** Data items **
++++++++

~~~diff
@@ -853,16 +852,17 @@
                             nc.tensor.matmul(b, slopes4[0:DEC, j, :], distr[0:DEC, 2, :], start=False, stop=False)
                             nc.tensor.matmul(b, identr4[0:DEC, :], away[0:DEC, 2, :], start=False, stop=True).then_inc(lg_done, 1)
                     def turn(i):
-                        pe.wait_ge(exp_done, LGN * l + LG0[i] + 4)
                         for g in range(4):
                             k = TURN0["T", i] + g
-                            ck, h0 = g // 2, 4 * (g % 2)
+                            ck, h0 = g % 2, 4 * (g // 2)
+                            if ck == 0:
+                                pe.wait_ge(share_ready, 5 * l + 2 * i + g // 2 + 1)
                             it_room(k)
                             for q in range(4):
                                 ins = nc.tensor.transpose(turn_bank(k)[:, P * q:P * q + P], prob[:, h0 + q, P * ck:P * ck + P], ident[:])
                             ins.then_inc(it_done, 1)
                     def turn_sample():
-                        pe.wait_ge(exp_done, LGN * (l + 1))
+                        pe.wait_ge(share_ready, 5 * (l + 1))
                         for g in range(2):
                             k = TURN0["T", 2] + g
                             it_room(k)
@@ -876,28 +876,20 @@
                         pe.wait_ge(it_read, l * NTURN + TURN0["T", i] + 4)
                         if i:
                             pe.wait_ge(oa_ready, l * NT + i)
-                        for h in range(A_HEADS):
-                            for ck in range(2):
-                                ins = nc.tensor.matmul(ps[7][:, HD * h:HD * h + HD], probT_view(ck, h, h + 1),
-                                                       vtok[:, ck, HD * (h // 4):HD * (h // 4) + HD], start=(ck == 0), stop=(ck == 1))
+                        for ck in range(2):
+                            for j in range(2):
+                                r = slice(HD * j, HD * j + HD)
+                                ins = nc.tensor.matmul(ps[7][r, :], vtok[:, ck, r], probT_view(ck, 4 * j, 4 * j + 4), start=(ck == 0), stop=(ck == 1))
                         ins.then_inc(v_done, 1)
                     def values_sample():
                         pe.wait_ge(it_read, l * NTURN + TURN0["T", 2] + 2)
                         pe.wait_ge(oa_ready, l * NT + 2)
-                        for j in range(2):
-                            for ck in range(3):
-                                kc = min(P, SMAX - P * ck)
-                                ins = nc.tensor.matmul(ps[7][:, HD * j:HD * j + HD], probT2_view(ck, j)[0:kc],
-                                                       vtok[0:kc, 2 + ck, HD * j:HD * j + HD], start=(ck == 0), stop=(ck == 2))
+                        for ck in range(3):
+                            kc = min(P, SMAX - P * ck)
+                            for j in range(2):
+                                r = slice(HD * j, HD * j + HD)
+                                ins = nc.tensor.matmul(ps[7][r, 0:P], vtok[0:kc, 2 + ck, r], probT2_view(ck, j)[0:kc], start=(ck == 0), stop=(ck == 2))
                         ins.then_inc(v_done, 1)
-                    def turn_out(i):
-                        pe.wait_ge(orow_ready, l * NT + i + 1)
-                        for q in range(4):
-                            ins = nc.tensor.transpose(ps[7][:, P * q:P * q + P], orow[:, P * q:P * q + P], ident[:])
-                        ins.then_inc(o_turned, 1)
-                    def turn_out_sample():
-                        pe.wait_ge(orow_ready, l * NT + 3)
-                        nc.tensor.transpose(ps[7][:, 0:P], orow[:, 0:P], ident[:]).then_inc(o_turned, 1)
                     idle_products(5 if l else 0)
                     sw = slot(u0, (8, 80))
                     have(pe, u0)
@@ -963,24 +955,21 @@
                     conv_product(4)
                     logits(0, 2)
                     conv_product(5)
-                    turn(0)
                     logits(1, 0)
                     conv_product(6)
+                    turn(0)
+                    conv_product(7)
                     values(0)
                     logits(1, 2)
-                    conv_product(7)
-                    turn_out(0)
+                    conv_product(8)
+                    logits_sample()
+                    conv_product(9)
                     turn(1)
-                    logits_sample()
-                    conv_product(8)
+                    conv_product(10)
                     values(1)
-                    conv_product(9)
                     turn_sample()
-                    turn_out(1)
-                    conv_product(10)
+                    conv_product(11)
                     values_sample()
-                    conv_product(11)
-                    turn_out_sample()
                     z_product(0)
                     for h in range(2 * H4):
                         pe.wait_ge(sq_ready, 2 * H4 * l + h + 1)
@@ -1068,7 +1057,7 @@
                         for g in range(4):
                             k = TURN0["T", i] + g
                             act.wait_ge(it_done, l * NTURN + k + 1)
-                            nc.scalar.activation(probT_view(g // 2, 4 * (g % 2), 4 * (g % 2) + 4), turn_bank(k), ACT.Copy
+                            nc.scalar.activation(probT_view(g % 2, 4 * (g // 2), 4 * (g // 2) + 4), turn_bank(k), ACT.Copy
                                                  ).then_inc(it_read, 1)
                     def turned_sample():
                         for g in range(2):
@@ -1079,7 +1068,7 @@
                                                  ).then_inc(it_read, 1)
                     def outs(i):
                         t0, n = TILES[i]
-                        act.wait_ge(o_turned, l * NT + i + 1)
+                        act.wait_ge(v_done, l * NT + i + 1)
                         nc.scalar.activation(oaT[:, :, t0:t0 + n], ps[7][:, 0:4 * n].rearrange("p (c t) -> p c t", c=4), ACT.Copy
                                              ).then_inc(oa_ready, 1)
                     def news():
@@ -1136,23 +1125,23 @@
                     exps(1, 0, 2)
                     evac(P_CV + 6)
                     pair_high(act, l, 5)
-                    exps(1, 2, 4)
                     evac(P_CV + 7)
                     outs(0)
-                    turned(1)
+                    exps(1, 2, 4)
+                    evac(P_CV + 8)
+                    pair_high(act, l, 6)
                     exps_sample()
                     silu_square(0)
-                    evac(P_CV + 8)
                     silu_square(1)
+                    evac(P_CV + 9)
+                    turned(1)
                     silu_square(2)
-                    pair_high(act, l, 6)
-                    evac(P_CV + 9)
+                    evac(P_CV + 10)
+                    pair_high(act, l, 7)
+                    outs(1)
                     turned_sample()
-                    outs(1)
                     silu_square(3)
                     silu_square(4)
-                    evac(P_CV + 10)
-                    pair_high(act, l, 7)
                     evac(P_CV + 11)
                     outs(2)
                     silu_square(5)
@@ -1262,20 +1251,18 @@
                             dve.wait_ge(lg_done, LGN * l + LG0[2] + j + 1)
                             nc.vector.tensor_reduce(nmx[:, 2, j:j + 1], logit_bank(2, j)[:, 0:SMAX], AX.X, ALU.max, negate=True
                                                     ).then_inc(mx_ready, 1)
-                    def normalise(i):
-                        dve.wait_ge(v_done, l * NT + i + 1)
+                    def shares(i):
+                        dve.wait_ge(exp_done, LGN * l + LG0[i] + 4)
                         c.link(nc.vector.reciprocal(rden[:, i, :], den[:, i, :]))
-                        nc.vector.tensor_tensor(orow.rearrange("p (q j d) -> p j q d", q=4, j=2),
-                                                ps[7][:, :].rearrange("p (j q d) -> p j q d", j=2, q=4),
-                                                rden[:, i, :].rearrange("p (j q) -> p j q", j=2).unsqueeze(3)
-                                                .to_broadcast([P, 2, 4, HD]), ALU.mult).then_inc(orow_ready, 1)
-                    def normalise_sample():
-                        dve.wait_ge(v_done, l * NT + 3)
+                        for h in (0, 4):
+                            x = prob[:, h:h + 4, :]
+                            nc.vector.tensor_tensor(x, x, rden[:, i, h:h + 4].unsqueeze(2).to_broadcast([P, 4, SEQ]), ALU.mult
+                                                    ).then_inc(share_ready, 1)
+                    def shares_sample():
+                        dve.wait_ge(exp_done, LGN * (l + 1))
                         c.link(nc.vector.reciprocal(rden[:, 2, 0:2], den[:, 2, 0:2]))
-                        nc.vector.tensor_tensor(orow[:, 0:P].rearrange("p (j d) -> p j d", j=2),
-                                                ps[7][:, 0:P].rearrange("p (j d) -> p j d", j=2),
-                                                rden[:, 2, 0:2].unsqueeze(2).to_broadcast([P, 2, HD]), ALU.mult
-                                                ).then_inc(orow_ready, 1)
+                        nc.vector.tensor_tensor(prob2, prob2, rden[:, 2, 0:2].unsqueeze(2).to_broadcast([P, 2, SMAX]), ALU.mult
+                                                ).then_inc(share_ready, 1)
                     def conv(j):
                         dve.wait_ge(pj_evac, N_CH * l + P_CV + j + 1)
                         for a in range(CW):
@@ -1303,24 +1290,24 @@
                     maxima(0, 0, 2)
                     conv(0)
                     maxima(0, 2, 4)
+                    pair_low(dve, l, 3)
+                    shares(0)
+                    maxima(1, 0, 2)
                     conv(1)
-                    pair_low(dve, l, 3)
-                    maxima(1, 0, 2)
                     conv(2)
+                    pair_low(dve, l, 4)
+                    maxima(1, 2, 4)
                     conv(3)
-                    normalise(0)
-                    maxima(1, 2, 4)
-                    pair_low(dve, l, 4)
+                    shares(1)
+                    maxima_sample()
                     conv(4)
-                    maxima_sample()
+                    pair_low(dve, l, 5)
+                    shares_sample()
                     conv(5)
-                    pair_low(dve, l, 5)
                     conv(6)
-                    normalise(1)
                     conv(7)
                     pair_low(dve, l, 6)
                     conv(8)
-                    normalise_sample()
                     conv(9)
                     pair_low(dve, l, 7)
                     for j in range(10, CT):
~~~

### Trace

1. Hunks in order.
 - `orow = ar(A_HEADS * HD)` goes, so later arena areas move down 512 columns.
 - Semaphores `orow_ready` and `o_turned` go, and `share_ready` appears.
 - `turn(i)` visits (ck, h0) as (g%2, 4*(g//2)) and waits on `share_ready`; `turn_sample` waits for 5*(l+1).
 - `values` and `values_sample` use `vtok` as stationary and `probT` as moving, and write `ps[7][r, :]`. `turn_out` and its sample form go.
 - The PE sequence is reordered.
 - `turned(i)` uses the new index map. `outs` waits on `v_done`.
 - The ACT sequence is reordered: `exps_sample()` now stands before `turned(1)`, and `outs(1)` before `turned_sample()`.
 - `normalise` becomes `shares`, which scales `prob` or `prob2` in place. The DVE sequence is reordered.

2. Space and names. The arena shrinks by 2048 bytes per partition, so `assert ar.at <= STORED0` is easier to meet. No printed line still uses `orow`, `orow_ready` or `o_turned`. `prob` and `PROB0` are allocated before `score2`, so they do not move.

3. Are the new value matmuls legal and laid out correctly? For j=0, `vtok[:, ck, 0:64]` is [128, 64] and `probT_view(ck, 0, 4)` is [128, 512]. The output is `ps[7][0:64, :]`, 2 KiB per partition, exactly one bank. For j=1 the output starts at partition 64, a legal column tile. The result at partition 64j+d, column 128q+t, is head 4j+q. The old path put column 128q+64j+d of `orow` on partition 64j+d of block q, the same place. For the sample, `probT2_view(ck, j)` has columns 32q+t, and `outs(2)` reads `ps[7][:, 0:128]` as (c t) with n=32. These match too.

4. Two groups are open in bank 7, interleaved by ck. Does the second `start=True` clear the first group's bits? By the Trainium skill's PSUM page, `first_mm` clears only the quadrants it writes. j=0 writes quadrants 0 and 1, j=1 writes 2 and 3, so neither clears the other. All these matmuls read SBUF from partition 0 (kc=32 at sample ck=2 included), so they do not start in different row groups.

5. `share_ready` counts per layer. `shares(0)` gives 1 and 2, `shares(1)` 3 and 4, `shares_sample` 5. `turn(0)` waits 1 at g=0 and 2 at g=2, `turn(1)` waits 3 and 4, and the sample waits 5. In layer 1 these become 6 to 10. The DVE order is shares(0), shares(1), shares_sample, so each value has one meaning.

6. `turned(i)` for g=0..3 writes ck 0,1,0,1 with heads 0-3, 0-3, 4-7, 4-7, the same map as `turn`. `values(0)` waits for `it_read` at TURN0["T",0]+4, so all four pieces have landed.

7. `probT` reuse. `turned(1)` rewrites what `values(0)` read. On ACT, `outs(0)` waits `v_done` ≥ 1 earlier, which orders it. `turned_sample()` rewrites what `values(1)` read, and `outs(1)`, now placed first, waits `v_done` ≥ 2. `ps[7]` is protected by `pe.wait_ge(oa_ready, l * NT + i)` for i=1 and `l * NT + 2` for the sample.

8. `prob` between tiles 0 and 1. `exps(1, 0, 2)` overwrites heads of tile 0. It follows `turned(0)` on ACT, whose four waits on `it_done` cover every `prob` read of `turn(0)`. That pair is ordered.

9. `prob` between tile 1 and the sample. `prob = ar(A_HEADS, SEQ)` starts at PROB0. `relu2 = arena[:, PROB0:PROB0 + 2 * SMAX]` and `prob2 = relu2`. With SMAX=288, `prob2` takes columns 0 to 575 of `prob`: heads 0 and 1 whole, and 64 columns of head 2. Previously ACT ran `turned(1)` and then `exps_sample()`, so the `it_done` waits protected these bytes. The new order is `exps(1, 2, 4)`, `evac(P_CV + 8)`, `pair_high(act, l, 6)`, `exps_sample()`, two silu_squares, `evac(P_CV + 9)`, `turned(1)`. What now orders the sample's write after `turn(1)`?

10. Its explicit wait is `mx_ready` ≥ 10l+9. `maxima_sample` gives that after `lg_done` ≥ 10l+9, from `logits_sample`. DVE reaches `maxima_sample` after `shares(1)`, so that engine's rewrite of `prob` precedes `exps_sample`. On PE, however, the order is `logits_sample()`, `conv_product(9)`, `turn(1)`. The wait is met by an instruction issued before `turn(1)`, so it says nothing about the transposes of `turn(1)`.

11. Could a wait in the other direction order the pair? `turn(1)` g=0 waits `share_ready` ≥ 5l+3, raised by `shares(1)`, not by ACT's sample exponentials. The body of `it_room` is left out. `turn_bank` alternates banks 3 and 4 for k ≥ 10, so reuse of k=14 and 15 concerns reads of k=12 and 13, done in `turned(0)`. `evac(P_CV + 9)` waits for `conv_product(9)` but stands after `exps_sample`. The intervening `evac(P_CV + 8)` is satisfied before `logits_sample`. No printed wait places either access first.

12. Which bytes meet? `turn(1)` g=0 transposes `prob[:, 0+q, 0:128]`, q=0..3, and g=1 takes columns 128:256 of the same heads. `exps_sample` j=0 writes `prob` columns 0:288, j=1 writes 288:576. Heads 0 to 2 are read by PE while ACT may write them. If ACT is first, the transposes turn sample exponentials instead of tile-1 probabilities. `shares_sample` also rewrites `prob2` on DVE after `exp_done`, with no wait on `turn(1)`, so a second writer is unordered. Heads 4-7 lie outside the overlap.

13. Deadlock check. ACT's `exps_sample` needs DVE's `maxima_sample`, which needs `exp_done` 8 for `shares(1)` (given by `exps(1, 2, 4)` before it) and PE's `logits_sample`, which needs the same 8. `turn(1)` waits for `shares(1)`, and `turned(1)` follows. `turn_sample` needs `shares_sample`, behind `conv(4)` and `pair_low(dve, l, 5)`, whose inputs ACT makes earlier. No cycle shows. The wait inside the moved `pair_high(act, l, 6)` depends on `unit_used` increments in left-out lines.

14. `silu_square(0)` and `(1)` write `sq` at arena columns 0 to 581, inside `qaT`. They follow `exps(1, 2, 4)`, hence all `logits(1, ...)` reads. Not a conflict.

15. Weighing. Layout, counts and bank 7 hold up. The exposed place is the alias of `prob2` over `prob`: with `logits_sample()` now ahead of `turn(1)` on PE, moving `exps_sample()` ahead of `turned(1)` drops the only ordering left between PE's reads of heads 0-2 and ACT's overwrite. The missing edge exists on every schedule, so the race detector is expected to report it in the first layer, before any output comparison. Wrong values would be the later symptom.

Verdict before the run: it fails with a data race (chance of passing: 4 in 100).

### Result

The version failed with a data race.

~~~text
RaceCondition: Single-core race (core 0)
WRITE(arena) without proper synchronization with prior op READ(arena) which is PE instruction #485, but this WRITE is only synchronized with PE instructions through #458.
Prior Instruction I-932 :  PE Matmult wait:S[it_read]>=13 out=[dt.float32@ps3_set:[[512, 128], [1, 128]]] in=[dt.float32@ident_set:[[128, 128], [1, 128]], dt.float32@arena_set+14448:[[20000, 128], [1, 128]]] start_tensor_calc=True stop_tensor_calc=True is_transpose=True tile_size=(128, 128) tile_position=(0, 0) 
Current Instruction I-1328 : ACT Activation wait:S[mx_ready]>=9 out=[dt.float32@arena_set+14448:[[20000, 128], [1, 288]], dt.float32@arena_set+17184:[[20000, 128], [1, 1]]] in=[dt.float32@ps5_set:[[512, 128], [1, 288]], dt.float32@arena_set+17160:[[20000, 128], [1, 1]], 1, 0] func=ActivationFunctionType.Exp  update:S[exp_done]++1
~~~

++++++++

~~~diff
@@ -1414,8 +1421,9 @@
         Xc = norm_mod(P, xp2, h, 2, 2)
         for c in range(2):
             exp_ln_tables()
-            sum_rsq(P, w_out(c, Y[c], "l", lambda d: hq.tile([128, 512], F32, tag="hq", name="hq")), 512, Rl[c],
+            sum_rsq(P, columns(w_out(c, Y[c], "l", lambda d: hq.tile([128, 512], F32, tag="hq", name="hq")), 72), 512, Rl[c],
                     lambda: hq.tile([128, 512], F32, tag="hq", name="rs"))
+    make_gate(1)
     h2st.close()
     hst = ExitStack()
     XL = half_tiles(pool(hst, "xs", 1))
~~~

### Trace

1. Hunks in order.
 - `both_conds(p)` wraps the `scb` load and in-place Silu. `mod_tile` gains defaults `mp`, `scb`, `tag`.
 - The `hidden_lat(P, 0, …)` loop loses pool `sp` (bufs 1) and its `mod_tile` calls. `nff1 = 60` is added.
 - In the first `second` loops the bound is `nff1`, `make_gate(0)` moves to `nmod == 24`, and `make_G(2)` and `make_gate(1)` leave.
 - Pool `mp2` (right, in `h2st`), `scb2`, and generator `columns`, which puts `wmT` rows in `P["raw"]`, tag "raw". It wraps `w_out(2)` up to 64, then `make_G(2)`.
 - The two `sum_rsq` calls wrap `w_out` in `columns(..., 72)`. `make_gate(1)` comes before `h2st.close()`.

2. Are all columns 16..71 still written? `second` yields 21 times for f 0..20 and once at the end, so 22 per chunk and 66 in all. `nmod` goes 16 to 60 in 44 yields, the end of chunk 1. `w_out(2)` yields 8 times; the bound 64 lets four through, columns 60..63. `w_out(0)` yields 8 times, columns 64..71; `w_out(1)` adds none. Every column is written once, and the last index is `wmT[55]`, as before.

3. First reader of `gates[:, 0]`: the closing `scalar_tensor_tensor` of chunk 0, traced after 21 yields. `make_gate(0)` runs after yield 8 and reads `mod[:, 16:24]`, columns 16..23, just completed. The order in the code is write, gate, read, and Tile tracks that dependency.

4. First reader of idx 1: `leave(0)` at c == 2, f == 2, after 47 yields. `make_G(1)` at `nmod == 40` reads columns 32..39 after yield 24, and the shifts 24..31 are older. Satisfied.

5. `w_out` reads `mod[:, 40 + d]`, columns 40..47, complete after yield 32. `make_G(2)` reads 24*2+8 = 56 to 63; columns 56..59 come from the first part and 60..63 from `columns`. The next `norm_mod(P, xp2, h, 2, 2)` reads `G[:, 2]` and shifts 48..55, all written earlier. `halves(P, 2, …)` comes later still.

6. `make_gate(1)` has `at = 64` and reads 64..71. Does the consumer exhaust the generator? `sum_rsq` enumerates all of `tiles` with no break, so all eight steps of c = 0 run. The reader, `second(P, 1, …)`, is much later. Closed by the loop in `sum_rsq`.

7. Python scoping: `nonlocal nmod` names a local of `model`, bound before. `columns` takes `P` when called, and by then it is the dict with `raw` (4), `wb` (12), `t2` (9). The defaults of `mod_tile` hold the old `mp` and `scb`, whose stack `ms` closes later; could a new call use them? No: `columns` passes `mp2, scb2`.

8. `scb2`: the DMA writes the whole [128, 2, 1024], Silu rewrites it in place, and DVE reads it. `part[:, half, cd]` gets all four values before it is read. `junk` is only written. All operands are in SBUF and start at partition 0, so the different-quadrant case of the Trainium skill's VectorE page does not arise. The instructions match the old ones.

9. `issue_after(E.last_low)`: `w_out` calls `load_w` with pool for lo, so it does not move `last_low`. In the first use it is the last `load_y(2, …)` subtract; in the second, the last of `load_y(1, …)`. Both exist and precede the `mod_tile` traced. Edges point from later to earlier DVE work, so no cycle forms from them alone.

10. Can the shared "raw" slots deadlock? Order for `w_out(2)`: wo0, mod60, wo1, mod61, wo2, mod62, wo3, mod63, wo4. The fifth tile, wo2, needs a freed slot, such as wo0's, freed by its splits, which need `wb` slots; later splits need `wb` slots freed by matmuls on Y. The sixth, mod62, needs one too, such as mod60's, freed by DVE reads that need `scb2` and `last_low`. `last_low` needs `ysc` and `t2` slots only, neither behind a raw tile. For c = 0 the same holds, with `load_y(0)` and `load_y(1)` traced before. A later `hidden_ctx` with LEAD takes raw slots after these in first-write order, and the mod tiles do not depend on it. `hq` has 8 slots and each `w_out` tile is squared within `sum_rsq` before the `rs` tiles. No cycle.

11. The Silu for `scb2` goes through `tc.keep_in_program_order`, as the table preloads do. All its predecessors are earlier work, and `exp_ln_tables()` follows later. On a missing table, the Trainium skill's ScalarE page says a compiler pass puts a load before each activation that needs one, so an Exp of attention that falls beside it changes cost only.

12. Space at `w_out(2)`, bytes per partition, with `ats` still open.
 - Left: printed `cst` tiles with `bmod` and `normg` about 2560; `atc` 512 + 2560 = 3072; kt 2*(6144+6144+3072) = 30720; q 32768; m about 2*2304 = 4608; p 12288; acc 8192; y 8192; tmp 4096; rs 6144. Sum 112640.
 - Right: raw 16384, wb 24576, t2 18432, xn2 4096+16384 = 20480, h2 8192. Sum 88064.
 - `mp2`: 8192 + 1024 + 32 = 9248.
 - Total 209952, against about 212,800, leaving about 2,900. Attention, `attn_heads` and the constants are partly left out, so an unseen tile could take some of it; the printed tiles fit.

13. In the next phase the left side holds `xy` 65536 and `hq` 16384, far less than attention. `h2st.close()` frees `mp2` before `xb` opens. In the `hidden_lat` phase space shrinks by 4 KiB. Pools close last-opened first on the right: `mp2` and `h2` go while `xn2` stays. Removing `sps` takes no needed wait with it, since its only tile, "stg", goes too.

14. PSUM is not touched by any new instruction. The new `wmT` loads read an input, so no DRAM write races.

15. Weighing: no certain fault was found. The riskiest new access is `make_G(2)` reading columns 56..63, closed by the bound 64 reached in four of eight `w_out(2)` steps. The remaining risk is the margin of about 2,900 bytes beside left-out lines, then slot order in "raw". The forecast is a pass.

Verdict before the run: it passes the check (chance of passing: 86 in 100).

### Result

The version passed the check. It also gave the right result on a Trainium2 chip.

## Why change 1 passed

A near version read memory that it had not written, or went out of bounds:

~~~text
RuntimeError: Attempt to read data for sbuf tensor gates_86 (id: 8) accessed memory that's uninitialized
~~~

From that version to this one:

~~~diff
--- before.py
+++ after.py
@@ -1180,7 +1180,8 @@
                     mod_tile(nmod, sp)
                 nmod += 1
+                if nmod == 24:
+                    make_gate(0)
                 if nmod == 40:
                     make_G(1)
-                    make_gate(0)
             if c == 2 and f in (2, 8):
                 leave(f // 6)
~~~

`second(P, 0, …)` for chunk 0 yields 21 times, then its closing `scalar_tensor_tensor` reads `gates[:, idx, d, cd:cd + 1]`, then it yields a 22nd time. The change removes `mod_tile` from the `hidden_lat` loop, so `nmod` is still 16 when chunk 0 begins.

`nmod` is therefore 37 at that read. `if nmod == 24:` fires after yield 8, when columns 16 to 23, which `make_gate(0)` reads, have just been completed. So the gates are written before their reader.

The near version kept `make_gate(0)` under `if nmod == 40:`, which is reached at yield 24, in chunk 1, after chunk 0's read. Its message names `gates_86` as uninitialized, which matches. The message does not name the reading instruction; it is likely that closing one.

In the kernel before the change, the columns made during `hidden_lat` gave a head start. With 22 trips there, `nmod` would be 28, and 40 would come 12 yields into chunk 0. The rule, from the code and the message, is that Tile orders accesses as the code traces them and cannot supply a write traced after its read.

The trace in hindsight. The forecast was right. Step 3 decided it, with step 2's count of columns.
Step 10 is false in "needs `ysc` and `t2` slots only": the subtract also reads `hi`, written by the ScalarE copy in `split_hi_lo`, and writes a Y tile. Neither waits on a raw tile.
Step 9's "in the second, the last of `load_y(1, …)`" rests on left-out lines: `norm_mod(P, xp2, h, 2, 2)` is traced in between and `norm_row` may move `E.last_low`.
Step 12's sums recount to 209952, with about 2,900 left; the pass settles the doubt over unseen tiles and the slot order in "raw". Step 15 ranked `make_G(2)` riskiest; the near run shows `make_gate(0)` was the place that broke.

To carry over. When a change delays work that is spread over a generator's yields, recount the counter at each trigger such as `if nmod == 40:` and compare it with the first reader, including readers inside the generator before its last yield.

++++++++

** YOUR OBJECTIVE **
Look above for the line holding "4. First reader". Print it and every line after it, exactly, through the line holding "names a local".

** FINISHED TASK **
4. First reader of idx 1: `leave(0)` at c == 2, f == 2, after 47 yields. `make_G(1)` at `nmod == 40` reads columns 32..39 after yield 24, and the shifts 24..31 are older. Satisfied.

5. `w_out` reads `mod[:, 40 + d]`, columns 40..47, complete after yield 32. `make_G(2)` reads 24*2+8 = 56 to 63; columns 56..59 come from the first part and 60..63 from `columns`. The next `norm_mod(P, xp2, h, 2, 2)` reads `G[:, 2]` and shifts 48..55, all written earlier. `halves(P, 2, …)` comes later still.

6. `make_gate(1)` has `at = 64` and reads 64..71. Does the consumer exhaust the generator? `sum_rsq` enumerates all of `tiles` with no break, so all eight steps of c = 0 run. The reader, `second(P, 1, …)`, is much later. Closed by the loop in `sum_rsq`.

7. Python scoping: `nonlocal nmod` names a local of `model`, bound before. `columns` takes `P` when called, and by then it is the dict with `raw` (4), `wb` (12), `t2` (9). The defaults of `mod_tile` hold the old `mp` and `scb`, whose stack `ms` closes later; could a new call use them? No: `columns` passes `mp2, scb2`.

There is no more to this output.